Description of the task -> Scan the records beneath this line for the line holding "bank is B[1]." and the line holding "Both are 64-row", then transcribe exactly those two and all lines between.

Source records
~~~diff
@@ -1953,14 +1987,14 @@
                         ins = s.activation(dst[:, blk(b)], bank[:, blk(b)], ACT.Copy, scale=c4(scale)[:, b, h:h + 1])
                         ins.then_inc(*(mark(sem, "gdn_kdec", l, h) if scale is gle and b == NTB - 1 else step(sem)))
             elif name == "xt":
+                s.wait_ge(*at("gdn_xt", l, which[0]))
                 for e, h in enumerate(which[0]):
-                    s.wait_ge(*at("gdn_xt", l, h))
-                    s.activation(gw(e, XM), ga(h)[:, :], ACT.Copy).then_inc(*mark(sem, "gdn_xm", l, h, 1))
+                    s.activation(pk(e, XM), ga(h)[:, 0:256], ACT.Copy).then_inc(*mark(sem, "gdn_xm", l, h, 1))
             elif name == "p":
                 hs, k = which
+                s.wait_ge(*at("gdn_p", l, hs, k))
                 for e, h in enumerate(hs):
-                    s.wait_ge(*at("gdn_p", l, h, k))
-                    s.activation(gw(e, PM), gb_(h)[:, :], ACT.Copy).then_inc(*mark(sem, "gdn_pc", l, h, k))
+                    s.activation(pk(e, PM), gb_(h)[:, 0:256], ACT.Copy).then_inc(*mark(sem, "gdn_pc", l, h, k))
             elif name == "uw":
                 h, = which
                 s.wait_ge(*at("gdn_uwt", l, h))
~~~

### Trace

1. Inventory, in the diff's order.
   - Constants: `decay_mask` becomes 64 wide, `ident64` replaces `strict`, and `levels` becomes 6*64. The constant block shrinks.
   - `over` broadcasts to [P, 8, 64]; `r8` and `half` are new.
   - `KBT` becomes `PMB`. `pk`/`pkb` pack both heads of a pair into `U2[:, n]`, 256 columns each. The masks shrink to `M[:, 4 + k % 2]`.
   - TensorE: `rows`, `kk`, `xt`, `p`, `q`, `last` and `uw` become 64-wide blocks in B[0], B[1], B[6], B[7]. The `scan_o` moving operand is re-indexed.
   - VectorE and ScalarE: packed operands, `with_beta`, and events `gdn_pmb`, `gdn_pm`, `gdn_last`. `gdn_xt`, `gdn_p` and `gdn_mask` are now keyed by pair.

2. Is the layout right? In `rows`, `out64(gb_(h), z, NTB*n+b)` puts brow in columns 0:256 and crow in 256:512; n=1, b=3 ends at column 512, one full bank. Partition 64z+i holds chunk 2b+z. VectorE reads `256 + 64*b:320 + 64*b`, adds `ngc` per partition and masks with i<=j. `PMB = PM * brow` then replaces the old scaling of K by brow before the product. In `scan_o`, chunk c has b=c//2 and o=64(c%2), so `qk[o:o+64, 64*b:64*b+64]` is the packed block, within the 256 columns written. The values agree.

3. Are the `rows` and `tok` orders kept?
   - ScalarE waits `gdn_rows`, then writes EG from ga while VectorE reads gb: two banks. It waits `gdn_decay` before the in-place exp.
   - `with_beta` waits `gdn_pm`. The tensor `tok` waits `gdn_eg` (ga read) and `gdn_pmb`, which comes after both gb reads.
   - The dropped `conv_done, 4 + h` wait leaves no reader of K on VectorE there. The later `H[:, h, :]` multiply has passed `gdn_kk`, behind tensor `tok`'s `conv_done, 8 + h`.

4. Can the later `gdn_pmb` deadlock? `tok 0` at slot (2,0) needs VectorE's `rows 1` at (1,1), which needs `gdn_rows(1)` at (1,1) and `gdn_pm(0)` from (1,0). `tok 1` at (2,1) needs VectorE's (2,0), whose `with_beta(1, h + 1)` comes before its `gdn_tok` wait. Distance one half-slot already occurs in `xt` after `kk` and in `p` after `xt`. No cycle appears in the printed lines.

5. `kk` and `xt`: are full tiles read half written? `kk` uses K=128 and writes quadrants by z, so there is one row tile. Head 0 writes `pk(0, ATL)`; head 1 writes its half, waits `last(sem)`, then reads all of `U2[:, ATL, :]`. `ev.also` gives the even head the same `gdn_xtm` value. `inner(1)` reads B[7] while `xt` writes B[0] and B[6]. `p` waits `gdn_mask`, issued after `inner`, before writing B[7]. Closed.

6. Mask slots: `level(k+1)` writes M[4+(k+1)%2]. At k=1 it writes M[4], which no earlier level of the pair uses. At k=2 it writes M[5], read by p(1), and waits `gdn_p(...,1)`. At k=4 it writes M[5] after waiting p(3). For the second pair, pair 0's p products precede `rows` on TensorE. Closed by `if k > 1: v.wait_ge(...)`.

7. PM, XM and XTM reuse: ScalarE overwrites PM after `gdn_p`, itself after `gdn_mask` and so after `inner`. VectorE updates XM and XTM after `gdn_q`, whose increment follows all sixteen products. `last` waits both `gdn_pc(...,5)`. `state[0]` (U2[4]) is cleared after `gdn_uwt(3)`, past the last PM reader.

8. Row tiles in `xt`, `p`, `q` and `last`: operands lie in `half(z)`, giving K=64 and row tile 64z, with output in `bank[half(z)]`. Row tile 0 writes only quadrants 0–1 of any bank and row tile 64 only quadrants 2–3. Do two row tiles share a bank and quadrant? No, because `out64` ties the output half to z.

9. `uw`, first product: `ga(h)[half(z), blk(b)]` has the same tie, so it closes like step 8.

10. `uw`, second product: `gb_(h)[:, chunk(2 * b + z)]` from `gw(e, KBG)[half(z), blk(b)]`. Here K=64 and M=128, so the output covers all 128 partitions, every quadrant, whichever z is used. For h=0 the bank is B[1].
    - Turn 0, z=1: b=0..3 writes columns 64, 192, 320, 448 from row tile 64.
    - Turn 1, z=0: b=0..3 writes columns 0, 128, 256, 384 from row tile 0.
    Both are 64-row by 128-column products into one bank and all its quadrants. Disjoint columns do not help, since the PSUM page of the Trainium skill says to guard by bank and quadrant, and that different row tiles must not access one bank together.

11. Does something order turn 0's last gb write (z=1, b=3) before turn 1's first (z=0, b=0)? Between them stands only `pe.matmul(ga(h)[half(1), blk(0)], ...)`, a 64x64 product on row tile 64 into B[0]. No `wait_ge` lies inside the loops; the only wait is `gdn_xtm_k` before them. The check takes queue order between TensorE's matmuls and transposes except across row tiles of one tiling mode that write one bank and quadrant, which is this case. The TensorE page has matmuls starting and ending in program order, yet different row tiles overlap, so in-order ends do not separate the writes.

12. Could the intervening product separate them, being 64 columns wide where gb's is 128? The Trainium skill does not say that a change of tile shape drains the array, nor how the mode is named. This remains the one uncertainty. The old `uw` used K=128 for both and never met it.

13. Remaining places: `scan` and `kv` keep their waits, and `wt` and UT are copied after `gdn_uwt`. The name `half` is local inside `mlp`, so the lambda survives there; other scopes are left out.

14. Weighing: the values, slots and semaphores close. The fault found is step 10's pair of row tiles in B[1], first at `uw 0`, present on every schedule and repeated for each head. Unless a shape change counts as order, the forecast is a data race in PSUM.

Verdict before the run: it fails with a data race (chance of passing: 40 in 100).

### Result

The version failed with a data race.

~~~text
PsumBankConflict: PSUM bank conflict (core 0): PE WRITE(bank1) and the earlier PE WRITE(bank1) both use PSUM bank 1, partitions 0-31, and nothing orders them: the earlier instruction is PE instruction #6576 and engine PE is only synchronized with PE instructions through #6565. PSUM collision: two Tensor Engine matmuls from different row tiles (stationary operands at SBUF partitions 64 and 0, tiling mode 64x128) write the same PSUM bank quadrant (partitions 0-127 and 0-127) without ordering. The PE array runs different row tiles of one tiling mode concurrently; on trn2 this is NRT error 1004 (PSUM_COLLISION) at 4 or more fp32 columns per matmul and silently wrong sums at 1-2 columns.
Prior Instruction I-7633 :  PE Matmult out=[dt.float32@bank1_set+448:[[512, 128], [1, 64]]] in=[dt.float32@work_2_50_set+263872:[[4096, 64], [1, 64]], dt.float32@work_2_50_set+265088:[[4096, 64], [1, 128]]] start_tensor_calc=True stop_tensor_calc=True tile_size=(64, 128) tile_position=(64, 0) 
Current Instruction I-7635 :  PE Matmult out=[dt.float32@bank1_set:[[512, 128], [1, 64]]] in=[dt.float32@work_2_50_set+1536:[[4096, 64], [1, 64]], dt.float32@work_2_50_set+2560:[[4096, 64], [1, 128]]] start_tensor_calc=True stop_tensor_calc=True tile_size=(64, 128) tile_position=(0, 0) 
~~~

Written answer ->
10. `uw`, second product: `gb_(h)[:, chunk(2 * b + z)]` from `gw(e, KBG)[half(z), blk(b)]`. Here K=64 and M=128, so the output covers all 128 partitions, every quadrant, whichever z is used. For h=0 the bank is B[1].
    - Turn 0, z=1: b=0..3 writes columns 64, 192, 320, 448 from row tile 64.
    - Turn 1, z=0: b=0..3 writes columns 0, 128, 256, 384 from row tile 0.
    Both are 64-row by 128-column products into one bank and all its quadrants. Disjoint columns do not help, since the PSUM page of the Trainium skill says to guard by bank and quadrant, and that different row tiles must not access one bank together.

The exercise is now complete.